» Exercise prompt: Copy out the entries below precisely; nothing is to be omitted.

» Given data:
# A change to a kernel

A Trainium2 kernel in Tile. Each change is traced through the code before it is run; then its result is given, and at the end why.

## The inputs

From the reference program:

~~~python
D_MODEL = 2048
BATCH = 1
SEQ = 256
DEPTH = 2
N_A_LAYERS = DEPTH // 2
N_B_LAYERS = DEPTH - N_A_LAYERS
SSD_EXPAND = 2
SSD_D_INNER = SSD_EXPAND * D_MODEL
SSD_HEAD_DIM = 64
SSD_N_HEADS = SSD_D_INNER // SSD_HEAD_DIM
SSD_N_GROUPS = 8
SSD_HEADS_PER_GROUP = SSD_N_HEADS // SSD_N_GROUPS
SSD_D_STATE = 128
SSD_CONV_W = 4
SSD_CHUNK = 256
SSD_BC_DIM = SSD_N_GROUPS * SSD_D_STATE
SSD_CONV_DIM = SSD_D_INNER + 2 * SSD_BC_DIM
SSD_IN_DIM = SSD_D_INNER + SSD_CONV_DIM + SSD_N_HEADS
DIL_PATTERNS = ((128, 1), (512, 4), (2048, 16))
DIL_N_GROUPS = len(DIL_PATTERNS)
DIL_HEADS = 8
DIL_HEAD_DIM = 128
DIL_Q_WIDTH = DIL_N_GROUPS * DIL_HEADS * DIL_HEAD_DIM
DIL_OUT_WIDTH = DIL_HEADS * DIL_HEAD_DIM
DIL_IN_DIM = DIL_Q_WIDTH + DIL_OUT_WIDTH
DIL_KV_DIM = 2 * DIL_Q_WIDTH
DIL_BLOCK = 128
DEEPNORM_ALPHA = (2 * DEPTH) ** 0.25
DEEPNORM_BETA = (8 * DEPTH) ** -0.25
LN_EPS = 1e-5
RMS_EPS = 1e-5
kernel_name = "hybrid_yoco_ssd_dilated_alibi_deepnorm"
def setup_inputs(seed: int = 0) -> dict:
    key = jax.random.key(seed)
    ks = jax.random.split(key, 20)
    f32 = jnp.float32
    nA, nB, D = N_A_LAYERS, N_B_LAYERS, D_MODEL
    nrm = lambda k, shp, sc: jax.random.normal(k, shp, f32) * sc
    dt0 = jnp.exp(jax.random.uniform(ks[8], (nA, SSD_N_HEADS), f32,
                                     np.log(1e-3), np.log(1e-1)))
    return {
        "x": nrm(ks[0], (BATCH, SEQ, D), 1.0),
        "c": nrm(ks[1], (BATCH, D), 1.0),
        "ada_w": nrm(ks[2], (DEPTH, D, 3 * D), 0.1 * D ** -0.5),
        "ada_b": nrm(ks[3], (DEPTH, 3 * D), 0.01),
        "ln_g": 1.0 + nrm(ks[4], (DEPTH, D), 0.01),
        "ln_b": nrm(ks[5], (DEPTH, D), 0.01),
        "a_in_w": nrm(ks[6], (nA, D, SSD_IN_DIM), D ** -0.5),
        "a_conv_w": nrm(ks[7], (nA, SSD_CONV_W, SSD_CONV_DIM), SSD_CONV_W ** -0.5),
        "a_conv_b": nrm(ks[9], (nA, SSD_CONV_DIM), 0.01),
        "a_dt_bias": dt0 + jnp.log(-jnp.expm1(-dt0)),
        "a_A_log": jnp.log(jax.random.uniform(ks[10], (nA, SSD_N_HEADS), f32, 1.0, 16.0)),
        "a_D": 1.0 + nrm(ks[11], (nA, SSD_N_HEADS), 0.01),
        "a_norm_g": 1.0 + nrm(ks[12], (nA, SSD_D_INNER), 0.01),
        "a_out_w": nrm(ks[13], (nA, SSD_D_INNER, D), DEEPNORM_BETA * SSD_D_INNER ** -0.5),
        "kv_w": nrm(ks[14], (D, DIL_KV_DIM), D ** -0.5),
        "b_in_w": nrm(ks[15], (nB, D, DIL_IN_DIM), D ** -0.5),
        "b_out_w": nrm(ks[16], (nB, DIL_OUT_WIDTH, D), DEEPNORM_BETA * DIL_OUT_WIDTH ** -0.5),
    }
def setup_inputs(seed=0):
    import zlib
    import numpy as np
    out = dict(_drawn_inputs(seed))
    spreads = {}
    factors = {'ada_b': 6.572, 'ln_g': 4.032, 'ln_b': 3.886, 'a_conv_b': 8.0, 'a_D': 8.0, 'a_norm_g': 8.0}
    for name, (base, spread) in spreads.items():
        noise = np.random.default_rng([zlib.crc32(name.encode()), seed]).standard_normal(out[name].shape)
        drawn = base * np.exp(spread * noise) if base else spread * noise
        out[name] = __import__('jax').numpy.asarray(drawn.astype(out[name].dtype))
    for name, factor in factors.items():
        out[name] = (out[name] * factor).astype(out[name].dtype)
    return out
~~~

» Solution for this exercise:
# A change to a kernel

A Trainium2 kernel in Tile. Each change is traced through the code before it is run; then its result is given, and at the end why.

## The inputs

From the reference program:

~~~python
D_MODEL = 2048
BATCH = 1
SEQ = 256
DEPTH = 2
N_A_LAYERS = DEPTH // 2
N_B_LAYERS = DEPTH - N_A_LAYERS
SSD_EXPAND = 2
SSD_D_INNER = SSD_EXPAND * D_MODEL
SSD_HEAD_DIM = 64
SSD_N_HEADS = SSD_D_INNER // SSD_HEAD_DIM
SSD_N_GROUPS = 8
SSD_HEADS_PER_GROUP = SSD_N_HEADS // SSD_N_GROUPS
SSD_D_STATE = 128
SSD_CONV_W = 4
SSD_CHUNK = 256
SSD_BC_DIM = SSD_N_GROUPS * SSD_D_STATE
SSD_CONV_DIM = SSD_D_INNER + 2 * SSD_BC_DIM
SSD_IN_DIM = SSD_D_INNER + SSD_CONV_DIM + SSD_N_HEADS
DIL_PATTERNS = ((128, 1), (512, 4), (2048, 16))
DIL_N_GROUPS = len(DIL_PATTERNS)
DIL_HEADS = 8
DIL_HEAD_DIM = 128
DIL_Q_WIDTH = DIL_N_GROUPS * DIL_HEADS * DIL_HEAD_DIM
DIL_OUT_WIDTH = DIL_HEADS * DIL_HEAD_DIM
DIL_IN_DIM = DIL_Q_WIDTH + DIL_OUT_WIDTH
DIL_KV_DIM = 2 * DIL_Q_WIDTH
DIL_BLOCK = 128
DEEPNORM_ALPHA = (2 * DEPTH) ** 0.25
DEEPNORM_BETA = (8 * DEPTH) ** -0.25
LN_EPS = 1e-5
RMS_EPS = 1e-5
kernel_name = "hybrid_yoco_ssd_dilated_alibi_deepnorm"
def setup_inputs(seed: int = 0) -> dict:
    key = jax.random.key(seed)
    ks = jax.random.split(key, 20)
    f32 = jnp.float32
    nA, nB, D = N_A_LAYERS, N_B_LAYERS, D_MODEL
    nrm = lambda k, shp, sc: jax.random.normal(k, shp, f32) * sc
    dt0 = jnp.exp(jax.random.uniform(ks[8], (nA, SSD_N_HEADS), f32,
                                     np.log(1e-3), np.log(1e-1)))
    return {
        "x": nrm(ks[0], (BATCH, SEQ, D), 1.0),
        "c": nrm(ks[1], (BATCH, D), 1.0),
        "ada_w": nrm(ks[2], (DEPTH, D, 3 * D), 0.1 * D ** -0.5),
        "ada_b": nrm(ks[3], (DEPTH, 3 * D), 0.01),
        "ln_g": 1.0 + nrm(ks[4], (DEPTH, D), 0.01),
        "ln_b": nrm(ks[5], (DEPTH, D), 0.01),
        "a_in_w": nrm(ks[6], (nA, D, SSD_IN_DIM), D ** -0.5),
        "a_conv_w": nrm(ks[7], (nA, SSD_CONV_W, SSD_CONV_DIM), SSD_CONV_W ** -0.5),
        "a_conv_b": nrm(ks[9], (nA, SSD_CONV_DIM), 0.01),
        "a_dt_bias": dt0 + jnp.log(-jnp.expm1(-dt0)),
        "a_A_log": jnp.log(jax.random.uniform(ks[10], (nA, SSD_N_HEADS), f32, 1.0, 16.0)),
        "a_D": 1.0 + nrm(ks[11], (nA, SSD_N_HEADS), 0.01),
        "a_norm_g": 1.0 + nrm(ks[12], (nA, SSD_D_INNER), 0.01),
        "a_out_w": nrm(ks[13], (nA, SSD_D_INNER, D), DEEPNORM_BETA * SSD_D_INNER ** -0.5),
        "kv_w": nrm(ks[14], (D, DIL_KV_DIM), D ** -0.5),
        "b_in_w": nrm(ks[15], (nB, D, DIL_IN_DIM), D ** -0.5),
        "b_out_w": nrm(ks[16], (nB, DIL_OUT_WIDTH, D), DEEPNORM_BETA * DIL_OUT_WIDTH ** -0.5),
    }
def setup_inputs(seed=0):
    import zlib
    import numpy as np
    out = dict(_drawn_inputs(seed))
    spreads = {}
    factors = {'ada_b': 6.572, 'ln_g': 4.032, 'ln_b': 3.886, 'a_conv_b': 8.0, 'a_D': 8.0, 'a_norm_g': 8.0}
    for name, (base, spread) in spreads.items():
        noise = np.random.default_rng([zlib.crc32(name.encode()), seed]).standard_normal(out[name].shape)
        drawn = base * np.exp(spread * noise) if base else spread * noise
        out[name] = __import__('jax').numpy.asarray(drawn.astype(out[name].dtype))
    for name, factor in factors.items():
        out[name] = (out[name] * factor).astype(out[name].dtype)
    return out
~~~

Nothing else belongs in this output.